- **What you need to do**
Go through the entries one line at a time, and gather every line that has the word "between".

◇ ◇ ◇ ◇ ◇

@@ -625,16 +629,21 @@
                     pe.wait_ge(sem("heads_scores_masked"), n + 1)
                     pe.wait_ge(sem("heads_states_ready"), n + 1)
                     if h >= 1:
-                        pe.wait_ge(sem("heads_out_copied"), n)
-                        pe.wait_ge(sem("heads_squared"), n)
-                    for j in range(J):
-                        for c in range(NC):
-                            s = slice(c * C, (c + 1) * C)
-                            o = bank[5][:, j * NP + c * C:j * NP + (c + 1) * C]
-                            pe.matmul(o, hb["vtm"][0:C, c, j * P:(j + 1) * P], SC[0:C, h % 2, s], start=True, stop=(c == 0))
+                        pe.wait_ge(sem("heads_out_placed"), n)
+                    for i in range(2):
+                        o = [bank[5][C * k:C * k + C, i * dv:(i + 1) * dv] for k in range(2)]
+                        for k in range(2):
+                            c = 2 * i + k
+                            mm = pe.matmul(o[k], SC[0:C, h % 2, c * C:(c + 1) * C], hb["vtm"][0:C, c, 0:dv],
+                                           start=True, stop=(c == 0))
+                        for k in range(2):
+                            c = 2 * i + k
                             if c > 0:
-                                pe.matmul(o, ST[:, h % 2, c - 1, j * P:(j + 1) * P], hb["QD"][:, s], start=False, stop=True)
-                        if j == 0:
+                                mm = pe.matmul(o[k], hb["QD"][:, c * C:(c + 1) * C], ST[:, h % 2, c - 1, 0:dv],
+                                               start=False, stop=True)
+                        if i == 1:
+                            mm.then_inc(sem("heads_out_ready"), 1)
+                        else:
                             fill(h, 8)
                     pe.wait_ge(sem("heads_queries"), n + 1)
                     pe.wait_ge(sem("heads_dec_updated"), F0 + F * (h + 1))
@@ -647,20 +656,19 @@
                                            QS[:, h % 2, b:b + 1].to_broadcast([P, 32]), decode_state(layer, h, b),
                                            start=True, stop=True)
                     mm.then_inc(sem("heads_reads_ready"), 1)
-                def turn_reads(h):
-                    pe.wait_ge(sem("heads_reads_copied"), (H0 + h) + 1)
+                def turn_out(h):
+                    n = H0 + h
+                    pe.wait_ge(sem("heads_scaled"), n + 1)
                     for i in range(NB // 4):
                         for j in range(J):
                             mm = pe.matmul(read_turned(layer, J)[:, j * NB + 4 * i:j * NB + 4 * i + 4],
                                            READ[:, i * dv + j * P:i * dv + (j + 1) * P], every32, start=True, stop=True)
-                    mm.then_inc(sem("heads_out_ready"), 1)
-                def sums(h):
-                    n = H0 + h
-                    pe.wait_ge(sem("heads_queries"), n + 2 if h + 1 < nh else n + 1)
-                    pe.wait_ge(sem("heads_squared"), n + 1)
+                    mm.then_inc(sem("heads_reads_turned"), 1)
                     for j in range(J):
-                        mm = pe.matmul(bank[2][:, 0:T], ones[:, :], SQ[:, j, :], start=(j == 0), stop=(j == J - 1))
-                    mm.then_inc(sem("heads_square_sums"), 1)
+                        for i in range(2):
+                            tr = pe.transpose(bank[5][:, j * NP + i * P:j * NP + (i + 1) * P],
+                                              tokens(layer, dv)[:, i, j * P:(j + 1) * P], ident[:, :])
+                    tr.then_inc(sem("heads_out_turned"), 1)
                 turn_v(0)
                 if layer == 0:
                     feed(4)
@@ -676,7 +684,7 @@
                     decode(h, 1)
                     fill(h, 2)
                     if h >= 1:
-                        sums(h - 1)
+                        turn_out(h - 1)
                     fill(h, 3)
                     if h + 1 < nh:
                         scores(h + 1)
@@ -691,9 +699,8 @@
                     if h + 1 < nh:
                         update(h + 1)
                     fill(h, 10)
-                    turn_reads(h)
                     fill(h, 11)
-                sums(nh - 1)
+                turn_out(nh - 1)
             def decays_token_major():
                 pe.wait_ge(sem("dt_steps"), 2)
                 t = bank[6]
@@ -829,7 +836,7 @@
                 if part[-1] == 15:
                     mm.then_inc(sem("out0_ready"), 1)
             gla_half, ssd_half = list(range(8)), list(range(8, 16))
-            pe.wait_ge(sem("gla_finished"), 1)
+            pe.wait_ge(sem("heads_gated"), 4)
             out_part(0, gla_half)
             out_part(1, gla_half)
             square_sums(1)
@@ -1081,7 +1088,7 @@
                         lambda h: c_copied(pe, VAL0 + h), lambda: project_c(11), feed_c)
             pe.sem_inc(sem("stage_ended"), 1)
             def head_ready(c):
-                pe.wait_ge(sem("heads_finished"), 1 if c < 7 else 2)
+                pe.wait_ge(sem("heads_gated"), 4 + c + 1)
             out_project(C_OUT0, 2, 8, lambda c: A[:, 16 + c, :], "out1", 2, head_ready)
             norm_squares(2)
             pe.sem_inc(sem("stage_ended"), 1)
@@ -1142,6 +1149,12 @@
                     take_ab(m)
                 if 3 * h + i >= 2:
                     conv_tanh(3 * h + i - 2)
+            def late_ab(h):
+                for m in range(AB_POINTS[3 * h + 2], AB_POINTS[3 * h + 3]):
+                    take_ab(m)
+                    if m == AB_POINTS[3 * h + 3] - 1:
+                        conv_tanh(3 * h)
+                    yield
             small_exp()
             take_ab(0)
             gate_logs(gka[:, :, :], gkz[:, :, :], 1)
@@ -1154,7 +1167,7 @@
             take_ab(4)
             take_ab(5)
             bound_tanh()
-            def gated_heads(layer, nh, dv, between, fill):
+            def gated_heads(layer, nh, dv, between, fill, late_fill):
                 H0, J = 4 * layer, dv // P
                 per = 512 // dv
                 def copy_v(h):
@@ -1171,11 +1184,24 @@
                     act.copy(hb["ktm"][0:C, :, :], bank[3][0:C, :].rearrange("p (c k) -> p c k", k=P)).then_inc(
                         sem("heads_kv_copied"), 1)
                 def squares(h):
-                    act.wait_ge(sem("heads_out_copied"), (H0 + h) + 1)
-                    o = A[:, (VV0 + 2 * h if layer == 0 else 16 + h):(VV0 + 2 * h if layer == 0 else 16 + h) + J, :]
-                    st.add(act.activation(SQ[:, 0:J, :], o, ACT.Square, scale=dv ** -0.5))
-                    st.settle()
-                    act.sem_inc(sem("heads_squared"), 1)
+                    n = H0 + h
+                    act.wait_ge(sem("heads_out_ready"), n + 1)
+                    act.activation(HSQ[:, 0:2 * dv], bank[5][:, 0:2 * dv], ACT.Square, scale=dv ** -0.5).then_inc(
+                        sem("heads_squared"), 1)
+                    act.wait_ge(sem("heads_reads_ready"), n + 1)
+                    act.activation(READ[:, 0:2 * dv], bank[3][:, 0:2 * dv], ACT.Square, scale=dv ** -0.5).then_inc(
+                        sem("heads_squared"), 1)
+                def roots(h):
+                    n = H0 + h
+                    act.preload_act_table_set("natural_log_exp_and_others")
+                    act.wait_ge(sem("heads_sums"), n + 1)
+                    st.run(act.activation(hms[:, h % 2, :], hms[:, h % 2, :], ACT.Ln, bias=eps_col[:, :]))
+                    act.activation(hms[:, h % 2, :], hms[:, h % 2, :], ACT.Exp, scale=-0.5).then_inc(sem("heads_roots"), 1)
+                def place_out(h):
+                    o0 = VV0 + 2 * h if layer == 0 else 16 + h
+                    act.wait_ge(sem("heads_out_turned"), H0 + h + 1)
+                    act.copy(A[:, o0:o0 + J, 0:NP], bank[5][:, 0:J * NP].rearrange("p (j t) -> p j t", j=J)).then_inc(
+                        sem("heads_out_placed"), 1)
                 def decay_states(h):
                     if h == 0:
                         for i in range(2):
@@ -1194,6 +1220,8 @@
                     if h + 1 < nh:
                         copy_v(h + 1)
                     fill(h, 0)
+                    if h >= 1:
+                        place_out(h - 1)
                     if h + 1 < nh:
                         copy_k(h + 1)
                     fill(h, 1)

◇ ◇ ◇ ◇ ◇

- **Written response**
-            def gated_heads(layer, nh, dv, between, fill):
+            def gated_heads(layer, nh, dv, between, fill, late_fill):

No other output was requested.